WHAT IS REQUIRED
Every line below that mentions the word "becomes" should be copied out.

[Records from a data source]
*** Begin section ***

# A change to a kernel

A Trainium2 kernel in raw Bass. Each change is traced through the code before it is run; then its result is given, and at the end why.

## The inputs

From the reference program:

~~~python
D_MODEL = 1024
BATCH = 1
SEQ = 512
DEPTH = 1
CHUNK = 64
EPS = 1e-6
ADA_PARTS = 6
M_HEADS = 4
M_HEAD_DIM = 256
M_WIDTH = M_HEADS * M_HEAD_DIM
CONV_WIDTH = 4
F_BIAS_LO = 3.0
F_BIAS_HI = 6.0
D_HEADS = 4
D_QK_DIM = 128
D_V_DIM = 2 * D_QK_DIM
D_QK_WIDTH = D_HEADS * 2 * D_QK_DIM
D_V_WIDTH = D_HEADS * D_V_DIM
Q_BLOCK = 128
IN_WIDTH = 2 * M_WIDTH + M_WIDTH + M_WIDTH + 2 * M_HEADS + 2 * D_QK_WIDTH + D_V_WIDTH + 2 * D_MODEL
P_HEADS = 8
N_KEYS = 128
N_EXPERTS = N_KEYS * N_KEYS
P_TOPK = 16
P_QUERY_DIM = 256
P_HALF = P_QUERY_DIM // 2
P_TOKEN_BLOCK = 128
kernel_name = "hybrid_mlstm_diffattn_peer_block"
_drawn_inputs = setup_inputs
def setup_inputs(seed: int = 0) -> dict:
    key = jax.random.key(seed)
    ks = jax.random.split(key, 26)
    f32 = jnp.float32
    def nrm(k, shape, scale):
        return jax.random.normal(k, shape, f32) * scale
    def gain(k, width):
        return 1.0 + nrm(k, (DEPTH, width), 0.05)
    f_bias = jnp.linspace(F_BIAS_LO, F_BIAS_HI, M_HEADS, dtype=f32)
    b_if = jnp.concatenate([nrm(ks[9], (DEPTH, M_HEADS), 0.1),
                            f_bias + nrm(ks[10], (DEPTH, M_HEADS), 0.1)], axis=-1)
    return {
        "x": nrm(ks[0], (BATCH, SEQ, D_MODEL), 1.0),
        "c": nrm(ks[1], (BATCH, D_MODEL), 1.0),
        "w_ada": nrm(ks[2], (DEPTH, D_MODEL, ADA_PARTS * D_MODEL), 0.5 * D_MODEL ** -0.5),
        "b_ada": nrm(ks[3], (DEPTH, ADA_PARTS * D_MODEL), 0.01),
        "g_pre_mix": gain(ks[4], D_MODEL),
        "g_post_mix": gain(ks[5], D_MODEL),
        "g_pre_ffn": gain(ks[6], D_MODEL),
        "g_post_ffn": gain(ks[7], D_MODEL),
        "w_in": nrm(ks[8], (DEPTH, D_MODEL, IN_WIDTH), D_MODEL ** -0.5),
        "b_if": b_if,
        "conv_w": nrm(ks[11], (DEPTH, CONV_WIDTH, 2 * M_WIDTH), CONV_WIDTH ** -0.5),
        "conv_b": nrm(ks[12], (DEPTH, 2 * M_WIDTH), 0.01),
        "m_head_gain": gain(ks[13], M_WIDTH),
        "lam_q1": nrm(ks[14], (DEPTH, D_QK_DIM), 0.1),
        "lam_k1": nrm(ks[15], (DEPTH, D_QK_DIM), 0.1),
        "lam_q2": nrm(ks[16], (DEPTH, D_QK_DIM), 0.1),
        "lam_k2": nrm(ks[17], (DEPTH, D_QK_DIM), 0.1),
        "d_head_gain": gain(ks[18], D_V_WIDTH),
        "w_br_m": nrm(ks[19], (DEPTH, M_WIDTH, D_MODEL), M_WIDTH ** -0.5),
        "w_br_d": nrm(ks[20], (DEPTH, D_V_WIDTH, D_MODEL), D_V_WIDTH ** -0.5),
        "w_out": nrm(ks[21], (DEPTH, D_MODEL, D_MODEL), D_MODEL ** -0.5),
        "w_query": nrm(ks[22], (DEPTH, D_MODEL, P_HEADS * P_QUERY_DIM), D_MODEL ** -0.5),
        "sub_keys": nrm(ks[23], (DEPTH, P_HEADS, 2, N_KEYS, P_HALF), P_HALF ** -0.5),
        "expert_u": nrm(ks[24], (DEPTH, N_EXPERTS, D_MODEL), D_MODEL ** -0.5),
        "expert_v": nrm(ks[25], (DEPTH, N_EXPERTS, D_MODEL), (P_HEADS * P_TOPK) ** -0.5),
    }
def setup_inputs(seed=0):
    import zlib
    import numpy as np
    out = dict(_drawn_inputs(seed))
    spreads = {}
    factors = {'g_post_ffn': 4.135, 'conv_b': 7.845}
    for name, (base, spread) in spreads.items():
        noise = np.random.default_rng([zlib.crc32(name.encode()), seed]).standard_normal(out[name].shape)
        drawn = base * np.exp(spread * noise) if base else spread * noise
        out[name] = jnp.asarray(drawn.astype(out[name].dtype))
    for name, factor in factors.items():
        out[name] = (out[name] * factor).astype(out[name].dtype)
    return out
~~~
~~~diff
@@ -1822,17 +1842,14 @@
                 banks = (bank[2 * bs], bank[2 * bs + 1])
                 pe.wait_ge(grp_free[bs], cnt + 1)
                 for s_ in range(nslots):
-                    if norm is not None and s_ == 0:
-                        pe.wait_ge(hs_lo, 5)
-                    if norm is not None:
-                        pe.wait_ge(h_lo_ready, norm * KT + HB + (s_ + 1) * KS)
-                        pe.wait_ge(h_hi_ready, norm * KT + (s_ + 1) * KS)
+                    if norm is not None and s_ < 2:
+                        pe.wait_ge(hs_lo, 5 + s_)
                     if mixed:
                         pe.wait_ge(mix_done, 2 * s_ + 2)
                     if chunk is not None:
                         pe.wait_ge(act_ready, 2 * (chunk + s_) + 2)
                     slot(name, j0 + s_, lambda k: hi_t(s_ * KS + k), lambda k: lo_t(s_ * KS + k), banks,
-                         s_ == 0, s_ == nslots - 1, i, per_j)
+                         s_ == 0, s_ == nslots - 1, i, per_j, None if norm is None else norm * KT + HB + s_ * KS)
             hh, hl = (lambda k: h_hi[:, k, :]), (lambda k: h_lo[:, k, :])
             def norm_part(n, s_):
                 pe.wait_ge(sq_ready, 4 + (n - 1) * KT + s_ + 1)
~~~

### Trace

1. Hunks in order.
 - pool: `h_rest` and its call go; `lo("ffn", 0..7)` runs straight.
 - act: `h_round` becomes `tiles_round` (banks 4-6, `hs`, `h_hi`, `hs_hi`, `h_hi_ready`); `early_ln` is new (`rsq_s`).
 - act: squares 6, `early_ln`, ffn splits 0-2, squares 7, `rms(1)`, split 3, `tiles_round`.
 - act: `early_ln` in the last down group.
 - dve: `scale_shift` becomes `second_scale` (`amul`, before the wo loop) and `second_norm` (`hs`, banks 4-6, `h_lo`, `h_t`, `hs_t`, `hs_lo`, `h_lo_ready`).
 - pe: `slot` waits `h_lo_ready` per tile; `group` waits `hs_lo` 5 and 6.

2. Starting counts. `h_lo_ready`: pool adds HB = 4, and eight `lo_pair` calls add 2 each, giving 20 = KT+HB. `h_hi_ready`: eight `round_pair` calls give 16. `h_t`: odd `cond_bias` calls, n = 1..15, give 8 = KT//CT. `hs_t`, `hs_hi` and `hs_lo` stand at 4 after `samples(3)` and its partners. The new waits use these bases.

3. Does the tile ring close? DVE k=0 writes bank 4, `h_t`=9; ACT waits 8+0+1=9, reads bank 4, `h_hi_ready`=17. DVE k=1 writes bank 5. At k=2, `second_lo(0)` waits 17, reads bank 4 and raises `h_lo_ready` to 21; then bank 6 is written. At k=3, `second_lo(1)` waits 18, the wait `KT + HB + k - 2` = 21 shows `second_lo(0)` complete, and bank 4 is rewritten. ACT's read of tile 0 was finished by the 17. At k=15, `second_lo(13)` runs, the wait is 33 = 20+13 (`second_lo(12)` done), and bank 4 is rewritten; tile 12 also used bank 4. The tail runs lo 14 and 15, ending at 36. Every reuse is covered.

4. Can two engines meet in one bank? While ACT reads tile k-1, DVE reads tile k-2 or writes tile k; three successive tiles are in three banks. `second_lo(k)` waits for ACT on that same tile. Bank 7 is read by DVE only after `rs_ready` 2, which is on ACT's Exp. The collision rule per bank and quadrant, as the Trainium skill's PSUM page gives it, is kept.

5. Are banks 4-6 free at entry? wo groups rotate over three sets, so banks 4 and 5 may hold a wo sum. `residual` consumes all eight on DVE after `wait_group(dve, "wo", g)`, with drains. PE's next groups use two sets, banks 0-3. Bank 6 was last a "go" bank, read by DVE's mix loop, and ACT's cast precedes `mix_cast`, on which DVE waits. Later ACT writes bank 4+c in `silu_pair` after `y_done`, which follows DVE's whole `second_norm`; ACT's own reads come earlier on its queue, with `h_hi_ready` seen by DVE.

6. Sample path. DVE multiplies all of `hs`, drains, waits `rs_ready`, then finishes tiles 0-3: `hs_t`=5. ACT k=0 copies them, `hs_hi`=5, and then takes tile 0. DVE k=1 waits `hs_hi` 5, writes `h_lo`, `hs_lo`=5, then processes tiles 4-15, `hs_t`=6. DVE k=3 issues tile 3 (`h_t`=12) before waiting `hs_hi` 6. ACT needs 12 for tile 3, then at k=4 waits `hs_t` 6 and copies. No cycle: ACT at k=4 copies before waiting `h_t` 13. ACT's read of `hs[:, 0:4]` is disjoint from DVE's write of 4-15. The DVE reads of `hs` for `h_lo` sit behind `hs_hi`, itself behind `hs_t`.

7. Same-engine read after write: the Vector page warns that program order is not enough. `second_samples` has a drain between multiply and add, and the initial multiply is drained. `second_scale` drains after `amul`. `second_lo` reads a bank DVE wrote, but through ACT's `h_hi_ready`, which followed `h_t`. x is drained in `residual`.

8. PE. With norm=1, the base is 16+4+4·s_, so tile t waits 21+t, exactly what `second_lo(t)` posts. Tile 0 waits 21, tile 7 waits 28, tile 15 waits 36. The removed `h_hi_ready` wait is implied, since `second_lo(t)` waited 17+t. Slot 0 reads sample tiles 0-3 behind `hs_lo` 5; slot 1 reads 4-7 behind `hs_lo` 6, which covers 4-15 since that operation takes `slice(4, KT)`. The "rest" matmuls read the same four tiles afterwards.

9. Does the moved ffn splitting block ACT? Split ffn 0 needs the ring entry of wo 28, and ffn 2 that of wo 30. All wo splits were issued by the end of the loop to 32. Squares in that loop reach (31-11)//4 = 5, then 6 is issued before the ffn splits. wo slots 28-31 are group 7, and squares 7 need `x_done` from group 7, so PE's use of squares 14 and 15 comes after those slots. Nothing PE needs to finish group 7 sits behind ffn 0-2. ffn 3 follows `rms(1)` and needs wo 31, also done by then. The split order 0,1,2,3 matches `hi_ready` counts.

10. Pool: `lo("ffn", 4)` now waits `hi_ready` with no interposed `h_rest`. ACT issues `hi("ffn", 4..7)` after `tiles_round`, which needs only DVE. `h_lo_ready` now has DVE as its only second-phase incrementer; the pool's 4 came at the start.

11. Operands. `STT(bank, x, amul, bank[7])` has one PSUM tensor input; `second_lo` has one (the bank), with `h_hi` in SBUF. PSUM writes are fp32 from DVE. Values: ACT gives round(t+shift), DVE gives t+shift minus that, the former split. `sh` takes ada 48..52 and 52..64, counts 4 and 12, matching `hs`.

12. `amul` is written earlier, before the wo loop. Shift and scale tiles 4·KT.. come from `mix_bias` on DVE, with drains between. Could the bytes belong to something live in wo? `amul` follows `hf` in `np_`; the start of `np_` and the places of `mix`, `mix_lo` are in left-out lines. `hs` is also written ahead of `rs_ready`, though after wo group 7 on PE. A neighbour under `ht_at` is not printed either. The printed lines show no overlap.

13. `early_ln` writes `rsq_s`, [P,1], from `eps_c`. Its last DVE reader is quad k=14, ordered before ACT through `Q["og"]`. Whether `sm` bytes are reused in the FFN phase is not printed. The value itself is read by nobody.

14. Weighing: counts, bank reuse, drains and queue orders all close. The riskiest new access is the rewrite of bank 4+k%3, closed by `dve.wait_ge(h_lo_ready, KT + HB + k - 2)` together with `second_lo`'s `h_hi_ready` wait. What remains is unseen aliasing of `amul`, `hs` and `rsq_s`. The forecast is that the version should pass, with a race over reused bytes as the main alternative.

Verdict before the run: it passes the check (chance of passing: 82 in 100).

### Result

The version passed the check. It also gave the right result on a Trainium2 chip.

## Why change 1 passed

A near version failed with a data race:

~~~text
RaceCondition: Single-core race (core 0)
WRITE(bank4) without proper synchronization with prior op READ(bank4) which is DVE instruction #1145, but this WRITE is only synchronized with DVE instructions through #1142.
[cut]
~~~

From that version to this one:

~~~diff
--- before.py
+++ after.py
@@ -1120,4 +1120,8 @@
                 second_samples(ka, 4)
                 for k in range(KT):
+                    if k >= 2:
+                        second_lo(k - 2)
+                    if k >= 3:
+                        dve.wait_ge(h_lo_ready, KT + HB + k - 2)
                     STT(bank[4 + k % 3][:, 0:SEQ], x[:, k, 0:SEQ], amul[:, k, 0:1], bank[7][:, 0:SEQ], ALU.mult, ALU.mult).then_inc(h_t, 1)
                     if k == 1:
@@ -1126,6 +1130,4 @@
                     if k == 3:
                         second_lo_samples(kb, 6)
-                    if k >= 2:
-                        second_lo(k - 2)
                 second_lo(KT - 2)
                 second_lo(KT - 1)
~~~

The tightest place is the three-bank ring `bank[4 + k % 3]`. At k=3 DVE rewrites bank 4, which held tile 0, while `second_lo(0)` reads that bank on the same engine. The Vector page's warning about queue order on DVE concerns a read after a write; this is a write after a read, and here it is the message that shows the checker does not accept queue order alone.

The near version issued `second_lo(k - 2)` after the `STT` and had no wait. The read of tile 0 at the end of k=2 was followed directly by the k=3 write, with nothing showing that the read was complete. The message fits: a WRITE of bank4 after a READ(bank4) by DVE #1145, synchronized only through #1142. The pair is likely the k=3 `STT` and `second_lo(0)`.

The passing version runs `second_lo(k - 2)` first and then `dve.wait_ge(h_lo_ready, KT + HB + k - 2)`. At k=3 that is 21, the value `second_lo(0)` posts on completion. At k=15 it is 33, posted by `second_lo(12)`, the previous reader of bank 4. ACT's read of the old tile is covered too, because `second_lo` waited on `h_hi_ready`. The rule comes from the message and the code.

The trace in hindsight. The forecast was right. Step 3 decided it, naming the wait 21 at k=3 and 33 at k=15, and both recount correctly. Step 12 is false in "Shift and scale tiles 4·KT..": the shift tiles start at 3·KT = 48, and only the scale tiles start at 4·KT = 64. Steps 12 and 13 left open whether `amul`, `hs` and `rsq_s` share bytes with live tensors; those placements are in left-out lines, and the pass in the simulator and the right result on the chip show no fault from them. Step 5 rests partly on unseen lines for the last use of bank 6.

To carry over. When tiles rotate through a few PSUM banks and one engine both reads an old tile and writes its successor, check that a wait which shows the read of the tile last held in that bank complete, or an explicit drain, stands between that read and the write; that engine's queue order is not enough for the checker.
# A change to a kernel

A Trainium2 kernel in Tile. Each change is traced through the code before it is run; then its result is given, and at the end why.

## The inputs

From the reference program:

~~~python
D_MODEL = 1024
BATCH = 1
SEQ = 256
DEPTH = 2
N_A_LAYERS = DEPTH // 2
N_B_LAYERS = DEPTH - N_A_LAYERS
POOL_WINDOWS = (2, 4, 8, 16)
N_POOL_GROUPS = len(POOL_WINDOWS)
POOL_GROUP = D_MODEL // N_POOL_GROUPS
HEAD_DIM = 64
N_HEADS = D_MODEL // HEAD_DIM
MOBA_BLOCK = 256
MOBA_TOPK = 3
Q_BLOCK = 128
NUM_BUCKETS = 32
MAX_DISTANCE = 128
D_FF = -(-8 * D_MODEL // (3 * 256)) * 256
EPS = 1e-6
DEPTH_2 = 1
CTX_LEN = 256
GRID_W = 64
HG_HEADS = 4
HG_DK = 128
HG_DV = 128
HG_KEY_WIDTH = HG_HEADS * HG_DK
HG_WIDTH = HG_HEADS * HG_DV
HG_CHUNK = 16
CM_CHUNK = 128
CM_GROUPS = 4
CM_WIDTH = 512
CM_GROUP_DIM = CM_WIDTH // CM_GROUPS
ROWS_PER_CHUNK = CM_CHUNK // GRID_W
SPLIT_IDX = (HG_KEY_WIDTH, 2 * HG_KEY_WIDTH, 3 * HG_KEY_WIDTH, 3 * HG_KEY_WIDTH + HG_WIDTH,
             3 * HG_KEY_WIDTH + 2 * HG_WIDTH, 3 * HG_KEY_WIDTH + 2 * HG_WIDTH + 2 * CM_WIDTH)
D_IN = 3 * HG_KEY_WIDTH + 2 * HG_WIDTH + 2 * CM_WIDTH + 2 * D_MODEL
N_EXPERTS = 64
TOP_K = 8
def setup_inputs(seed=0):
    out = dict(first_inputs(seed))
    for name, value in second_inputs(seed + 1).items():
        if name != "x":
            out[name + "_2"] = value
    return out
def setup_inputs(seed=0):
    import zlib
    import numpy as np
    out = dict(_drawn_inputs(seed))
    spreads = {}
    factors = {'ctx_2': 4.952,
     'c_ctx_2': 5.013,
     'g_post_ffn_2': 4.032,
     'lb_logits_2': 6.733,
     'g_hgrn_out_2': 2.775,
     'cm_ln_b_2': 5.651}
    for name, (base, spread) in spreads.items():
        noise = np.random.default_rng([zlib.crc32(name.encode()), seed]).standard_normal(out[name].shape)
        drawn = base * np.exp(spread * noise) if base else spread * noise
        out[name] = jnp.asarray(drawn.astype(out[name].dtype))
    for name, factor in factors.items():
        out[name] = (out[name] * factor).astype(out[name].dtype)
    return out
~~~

*** End section ***

RESPONSE
 - act: `h_round` becomes `tiles_round` (banks 4-6, `hs`, `h_hi`, `hs_hi`, `h_hi_ready`); `early_ln` is new (`rsq_s`).
 - dve: `scale_shift` becomes `second_scale` (`amul`, before the wo loop) and `second_norm` (`hs`, banks 4-6, `h_lo`, `h_t`, `hs_t`, `hs_lo`, `h_lo_ready`).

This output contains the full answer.